Assigned task:
What you produce should be every line from the data that includes "SLOTS".
═════ Data for the task
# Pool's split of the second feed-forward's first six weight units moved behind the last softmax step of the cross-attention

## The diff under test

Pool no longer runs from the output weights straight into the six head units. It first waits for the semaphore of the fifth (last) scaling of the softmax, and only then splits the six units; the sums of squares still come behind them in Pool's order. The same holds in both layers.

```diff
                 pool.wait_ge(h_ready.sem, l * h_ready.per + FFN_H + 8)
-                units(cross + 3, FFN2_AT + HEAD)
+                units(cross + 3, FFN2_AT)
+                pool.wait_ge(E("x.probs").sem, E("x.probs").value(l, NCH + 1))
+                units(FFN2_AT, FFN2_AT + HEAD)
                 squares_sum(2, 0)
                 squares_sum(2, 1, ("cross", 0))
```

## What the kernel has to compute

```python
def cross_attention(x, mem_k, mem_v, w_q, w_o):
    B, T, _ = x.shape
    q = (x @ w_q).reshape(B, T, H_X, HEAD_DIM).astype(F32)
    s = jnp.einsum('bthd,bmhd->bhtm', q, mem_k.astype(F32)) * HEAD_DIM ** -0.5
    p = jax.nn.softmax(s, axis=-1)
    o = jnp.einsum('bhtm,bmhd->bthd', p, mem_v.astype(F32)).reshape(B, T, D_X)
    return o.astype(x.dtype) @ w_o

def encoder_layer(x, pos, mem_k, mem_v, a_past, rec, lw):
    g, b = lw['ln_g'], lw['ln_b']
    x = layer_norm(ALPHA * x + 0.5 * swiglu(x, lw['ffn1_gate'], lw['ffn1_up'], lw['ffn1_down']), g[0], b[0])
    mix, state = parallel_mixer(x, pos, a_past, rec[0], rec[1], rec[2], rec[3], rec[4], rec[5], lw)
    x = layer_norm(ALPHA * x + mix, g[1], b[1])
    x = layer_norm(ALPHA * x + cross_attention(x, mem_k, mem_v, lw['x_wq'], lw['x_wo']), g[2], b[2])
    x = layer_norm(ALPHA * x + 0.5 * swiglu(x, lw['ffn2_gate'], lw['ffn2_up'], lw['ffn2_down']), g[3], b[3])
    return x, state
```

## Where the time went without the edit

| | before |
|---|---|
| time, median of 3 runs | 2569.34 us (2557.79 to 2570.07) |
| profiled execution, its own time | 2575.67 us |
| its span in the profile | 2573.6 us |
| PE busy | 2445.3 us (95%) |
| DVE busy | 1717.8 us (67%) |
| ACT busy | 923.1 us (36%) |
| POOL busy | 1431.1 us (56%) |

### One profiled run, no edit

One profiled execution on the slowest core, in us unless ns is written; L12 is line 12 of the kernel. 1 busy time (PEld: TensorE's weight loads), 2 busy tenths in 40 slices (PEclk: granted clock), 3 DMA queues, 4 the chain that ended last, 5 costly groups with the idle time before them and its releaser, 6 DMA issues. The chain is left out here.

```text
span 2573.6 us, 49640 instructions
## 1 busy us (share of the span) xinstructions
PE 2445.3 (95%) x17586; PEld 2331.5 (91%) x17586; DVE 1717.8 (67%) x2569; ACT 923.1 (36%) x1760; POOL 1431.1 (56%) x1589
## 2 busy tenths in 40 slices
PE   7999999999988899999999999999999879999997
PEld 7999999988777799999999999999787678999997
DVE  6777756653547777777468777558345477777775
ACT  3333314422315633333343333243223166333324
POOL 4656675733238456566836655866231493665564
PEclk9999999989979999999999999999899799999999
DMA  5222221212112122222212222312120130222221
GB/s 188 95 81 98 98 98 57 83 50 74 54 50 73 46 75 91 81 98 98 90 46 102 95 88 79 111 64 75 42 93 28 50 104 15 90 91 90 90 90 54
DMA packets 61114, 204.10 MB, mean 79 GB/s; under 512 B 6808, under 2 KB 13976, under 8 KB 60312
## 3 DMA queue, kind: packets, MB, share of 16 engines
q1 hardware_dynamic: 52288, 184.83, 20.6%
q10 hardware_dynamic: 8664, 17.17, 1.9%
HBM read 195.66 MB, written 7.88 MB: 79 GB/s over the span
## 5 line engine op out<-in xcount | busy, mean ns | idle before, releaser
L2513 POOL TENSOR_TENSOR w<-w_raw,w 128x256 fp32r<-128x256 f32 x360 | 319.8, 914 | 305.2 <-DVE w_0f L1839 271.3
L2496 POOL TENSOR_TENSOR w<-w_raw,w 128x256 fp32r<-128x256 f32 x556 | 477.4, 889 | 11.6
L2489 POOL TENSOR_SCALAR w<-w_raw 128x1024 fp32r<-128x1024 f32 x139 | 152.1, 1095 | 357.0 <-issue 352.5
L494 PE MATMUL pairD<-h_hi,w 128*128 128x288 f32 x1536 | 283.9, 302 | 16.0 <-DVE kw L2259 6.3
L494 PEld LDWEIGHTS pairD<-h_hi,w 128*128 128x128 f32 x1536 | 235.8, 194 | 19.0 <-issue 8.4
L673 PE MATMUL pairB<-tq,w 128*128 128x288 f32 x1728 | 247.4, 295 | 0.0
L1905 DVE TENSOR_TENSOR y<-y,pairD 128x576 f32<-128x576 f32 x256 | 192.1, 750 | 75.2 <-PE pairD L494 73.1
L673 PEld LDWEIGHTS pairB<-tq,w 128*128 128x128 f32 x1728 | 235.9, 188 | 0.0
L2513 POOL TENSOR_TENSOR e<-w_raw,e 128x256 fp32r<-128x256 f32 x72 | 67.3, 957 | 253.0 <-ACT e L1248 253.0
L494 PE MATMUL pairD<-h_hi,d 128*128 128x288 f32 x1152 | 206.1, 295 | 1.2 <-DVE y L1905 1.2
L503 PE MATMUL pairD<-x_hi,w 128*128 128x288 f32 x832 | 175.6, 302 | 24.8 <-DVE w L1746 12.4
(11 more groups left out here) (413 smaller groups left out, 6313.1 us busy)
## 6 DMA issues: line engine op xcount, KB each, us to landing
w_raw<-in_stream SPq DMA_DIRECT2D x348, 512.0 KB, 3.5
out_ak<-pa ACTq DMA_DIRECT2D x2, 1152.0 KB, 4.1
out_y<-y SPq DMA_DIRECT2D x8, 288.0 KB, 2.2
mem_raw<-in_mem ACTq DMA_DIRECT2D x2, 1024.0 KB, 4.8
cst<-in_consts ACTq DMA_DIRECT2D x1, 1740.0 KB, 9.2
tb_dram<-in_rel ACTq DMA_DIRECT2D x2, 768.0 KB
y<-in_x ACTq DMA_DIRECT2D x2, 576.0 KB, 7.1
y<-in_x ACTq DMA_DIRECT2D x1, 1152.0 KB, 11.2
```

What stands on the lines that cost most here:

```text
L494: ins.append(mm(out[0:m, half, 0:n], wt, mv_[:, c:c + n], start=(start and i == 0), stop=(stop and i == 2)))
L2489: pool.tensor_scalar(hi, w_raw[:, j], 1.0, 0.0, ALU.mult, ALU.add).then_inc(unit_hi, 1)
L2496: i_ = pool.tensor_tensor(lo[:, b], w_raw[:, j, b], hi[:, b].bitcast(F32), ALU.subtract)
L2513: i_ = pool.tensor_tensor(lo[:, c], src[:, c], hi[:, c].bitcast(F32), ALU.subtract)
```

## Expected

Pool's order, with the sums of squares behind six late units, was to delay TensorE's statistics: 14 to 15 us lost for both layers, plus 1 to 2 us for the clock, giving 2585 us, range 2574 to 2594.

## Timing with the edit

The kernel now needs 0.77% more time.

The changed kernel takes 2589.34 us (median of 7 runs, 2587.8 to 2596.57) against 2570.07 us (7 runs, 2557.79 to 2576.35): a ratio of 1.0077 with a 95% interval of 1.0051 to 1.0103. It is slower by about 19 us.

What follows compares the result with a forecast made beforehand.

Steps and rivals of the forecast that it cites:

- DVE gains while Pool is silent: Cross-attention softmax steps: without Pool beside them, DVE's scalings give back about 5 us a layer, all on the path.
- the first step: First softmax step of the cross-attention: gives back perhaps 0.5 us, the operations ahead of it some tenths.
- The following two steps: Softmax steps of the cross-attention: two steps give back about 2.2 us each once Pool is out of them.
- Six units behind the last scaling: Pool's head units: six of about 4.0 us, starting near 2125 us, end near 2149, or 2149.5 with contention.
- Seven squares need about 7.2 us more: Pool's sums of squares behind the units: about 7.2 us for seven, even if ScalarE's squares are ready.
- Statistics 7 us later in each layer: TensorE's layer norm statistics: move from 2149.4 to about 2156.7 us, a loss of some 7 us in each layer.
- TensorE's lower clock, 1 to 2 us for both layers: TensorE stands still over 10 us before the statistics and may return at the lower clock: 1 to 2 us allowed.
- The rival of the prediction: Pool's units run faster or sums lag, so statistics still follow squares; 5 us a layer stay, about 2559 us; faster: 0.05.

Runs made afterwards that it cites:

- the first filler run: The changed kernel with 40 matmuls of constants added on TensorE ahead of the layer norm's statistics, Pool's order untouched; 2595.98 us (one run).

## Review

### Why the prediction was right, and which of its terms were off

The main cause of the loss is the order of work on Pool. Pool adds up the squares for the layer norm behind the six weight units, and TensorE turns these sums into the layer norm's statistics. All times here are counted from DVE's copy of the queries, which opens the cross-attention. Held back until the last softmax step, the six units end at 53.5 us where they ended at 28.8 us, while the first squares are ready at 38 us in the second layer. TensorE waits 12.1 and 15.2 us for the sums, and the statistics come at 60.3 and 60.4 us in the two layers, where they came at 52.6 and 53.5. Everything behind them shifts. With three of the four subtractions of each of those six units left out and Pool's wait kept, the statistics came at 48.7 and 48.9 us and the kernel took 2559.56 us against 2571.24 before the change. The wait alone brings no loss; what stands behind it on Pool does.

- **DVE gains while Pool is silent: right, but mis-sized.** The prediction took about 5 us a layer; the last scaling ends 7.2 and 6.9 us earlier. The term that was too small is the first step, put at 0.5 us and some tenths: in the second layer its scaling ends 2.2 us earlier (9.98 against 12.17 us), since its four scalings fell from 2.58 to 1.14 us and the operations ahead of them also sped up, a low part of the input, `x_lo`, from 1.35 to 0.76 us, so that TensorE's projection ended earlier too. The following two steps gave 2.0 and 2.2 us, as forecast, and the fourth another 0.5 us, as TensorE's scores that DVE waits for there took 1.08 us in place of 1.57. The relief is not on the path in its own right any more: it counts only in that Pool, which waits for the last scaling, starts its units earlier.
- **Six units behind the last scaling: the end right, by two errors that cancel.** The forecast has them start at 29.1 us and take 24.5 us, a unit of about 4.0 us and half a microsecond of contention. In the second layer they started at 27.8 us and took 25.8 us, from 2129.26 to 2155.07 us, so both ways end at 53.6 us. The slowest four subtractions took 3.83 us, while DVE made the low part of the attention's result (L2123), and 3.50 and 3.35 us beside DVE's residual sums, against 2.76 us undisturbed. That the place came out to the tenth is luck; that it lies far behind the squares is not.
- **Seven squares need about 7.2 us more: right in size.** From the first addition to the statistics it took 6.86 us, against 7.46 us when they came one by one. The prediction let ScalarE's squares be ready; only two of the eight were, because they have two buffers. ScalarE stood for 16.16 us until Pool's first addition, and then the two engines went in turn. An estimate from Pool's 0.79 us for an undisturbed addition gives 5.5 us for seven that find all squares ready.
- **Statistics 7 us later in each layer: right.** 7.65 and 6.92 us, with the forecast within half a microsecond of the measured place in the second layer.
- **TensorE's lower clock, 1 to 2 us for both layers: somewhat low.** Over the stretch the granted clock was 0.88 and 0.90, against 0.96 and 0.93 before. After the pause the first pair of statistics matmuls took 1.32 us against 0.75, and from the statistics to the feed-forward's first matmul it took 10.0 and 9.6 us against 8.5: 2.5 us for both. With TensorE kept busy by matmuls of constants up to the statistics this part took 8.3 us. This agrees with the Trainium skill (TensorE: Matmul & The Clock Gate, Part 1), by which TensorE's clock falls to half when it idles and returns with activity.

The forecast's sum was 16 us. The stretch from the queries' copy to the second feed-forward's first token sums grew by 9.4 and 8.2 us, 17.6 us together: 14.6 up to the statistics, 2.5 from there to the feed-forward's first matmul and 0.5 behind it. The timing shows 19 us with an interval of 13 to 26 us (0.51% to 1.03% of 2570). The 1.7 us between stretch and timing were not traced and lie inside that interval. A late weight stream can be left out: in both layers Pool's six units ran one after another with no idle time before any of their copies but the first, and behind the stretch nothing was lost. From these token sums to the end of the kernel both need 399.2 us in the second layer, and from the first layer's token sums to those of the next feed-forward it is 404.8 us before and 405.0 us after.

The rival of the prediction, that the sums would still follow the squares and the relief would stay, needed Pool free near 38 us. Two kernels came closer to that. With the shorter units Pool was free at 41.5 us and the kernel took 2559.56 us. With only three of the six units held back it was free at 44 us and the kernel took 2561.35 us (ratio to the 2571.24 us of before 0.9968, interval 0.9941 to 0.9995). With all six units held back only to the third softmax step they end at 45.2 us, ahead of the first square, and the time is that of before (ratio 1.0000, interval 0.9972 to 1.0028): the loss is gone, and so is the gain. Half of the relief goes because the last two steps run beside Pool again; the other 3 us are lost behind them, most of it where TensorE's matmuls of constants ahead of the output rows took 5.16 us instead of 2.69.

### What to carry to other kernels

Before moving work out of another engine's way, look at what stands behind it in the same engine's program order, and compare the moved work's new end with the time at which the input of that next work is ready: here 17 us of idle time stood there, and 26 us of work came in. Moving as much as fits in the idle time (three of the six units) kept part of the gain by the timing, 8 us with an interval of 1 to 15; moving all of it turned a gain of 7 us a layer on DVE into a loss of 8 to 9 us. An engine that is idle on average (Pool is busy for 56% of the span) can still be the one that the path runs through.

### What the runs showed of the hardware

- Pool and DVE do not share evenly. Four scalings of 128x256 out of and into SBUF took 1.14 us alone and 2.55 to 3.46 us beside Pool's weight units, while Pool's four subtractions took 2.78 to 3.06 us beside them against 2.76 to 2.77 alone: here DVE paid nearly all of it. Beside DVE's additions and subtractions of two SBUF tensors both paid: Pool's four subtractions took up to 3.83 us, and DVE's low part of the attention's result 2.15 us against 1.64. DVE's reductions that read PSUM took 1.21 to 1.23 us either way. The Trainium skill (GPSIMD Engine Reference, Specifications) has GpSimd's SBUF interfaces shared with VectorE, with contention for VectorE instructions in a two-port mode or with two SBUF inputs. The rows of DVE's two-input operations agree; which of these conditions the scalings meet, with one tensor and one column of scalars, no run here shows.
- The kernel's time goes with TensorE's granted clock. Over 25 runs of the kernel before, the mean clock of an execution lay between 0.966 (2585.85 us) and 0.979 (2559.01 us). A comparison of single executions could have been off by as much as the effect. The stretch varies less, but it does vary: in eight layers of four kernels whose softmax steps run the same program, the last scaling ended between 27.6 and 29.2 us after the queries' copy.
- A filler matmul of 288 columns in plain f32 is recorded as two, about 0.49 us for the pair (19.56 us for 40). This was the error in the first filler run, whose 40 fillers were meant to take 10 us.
══════════
═════ Data for the task
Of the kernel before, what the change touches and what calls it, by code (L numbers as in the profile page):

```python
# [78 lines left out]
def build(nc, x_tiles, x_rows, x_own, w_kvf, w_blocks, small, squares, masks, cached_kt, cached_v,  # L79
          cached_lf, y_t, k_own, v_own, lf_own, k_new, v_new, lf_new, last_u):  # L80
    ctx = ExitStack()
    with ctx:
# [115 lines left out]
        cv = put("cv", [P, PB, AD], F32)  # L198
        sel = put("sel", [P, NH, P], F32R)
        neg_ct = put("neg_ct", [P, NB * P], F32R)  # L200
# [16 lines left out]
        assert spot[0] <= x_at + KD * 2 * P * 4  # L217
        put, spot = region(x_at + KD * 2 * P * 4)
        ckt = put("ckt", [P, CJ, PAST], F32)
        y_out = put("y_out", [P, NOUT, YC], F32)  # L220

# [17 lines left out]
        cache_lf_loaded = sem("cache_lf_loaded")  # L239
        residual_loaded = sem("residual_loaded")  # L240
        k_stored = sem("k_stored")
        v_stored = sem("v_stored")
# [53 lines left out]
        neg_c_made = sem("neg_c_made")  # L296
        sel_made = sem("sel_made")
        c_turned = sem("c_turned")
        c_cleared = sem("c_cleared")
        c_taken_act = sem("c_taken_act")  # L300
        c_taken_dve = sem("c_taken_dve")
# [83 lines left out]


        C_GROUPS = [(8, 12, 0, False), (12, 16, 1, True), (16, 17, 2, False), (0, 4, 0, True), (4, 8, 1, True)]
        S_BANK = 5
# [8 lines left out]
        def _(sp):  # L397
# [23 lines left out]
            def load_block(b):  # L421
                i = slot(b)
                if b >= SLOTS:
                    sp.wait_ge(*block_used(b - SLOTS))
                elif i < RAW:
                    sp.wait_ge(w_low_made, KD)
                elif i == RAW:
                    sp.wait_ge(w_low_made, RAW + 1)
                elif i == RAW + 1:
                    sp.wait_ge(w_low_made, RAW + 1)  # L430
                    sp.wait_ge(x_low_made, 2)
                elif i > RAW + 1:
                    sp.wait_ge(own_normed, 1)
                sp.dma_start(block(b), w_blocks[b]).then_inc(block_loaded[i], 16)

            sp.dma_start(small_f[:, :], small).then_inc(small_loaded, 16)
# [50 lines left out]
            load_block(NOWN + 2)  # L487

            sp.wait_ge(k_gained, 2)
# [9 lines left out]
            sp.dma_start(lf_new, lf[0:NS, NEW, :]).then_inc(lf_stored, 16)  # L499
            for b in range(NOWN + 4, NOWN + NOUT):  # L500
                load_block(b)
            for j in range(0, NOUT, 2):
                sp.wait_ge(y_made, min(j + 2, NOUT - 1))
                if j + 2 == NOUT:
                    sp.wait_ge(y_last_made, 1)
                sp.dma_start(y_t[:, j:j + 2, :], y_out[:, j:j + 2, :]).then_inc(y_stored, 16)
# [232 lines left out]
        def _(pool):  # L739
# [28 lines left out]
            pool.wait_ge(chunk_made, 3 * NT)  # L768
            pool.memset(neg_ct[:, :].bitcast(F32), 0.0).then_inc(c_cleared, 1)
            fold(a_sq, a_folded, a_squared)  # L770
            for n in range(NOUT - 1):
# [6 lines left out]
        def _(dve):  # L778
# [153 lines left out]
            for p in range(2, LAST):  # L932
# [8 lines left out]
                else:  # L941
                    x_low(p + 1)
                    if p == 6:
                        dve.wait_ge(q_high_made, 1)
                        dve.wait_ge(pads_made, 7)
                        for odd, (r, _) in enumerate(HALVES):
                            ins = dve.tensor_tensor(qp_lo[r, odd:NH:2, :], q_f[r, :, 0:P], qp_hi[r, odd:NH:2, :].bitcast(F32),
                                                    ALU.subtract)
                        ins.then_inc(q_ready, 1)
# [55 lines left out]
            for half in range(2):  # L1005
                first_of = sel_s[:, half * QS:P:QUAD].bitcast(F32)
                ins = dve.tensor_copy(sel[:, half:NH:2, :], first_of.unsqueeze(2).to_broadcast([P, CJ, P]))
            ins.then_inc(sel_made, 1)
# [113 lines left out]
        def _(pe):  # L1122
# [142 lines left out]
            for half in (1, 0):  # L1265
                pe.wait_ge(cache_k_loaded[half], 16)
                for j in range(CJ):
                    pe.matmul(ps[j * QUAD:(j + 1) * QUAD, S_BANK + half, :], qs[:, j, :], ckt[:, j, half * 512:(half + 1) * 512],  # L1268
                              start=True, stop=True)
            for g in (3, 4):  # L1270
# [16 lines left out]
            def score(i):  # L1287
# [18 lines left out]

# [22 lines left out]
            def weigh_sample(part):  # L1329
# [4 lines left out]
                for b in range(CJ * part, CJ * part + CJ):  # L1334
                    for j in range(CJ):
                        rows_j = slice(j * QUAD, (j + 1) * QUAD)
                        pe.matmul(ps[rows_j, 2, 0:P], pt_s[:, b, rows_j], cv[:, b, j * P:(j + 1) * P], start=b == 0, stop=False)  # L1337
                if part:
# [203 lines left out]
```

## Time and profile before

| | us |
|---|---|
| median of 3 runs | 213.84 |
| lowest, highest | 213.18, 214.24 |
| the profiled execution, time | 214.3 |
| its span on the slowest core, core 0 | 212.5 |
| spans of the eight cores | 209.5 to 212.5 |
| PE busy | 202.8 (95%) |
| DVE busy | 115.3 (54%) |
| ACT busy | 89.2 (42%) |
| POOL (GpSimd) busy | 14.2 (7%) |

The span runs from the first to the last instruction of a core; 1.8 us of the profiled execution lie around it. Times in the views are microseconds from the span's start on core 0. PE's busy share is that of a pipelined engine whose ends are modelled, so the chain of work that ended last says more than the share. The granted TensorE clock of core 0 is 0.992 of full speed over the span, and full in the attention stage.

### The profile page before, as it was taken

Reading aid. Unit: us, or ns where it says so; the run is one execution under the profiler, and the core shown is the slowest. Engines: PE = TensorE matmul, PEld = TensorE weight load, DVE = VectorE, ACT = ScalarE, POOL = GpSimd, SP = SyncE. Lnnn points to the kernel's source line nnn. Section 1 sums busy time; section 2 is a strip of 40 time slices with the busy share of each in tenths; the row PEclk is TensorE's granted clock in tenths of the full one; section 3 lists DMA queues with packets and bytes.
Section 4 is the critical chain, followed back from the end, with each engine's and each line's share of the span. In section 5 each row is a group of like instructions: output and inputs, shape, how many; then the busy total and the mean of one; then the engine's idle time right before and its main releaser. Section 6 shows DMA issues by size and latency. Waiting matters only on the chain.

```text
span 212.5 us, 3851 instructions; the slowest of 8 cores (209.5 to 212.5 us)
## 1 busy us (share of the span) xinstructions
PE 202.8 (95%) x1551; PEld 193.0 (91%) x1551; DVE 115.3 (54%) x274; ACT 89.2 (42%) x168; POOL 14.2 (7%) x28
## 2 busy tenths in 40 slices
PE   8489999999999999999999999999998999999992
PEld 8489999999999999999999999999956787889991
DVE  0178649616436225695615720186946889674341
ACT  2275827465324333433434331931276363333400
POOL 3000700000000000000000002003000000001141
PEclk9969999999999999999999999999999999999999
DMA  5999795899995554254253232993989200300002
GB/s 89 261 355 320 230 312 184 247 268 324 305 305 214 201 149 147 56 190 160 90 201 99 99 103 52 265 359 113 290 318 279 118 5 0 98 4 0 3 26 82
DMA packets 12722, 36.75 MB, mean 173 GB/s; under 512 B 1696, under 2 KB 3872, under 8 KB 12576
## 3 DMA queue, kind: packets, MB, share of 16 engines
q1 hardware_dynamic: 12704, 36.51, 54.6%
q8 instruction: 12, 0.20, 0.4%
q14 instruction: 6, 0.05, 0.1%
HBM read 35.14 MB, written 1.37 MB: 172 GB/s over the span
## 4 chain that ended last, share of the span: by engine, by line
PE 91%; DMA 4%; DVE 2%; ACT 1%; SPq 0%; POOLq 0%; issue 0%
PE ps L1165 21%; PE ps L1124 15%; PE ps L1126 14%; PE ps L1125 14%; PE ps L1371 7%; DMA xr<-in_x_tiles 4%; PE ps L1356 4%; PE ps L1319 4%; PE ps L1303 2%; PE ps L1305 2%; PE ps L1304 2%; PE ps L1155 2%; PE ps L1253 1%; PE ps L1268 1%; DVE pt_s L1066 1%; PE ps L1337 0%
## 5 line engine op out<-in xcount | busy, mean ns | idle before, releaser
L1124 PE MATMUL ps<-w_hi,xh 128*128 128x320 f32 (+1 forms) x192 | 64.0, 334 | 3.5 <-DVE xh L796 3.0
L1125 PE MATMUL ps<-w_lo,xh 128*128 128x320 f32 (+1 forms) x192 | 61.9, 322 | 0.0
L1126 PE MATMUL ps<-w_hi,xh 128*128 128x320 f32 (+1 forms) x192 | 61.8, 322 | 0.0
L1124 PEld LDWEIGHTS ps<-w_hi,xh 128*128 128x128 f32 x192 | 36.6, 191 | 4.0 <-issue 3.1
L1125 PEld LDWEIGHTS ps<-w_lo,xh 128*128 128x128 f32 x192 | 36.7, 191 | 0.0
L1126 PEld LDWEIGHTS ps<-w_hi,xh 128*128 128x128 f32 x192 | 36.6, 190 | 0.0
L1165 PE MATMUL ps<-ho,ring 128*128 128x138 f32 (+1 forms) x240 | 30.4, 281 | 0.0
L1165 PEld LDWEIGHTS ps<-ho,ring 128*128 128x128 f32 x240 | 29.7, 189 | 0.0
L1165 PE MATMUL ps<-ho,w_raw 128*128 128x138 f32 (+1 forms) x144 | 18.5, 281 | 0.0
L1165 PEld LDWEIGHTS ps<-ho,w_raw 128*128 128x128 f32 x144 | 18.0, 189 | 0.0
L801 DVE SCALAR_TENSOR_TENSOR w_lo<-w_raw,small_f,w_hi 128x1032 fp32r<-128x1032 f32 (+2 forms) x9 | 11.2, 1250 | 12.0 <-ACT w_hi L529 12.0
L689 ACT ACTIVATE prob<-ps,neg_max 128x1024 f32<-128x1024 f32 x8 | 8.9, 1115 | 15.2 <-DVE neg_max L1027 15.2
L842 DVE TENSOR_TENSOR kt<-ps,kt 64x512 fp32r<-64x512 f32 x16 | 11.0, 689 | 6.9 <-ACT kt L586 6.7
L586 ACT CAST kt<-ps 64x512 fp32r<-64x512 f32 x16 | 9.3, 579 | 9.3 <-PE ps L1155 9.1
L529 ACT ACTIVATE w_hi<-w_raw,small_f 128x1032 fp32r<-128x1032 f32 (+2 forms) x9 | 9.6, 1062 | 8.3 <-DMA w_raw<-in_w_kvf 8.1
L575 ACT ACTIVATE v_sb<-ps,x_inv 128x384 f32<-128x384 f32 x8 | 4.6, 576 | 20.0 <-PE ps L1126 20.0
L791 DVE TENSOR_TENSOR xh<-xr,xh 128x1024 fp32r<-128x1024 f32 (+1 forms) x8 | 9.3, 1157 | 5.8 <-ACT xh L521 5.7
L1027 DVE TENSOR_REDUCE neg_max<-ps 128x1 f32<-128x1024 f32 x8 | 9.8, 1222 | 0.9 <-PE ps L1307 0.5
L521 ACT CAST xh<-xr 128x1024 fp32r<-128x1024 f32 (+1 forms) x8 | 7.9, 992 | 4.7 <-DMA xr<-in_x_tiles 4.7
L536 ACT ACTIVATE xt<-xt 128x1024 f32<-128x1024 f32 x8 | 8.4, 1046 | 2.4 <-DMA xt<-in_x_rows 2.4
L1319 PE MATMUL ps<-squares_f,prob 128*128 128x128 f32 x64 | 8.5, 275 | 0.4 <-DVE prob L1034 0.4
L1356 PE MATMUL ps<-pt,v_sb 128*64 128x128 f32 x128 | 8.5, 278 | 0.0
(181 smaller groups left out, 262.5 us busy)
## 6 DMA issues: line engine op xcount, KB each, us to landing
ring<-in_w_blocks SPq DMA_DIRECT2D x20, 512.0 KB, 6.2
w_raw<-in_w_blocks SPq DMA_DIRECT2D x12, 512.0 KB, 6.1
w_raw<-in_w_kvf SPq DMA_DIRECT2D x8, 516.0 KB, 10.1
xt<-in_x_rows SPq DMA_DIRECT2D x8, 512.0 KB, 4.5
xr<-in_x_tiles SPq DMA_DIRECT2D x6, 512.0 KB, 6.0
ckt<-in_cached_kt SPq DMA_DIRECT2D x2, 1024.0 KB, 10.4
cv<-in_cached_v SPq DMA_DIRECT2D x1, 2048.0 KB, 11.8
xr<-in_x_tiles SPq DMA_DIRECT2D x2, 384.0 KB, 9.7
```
══════════
Written answer:
                if b >= SLOTS:
                    sp.wait_ge(*block_used(b - SLOTS))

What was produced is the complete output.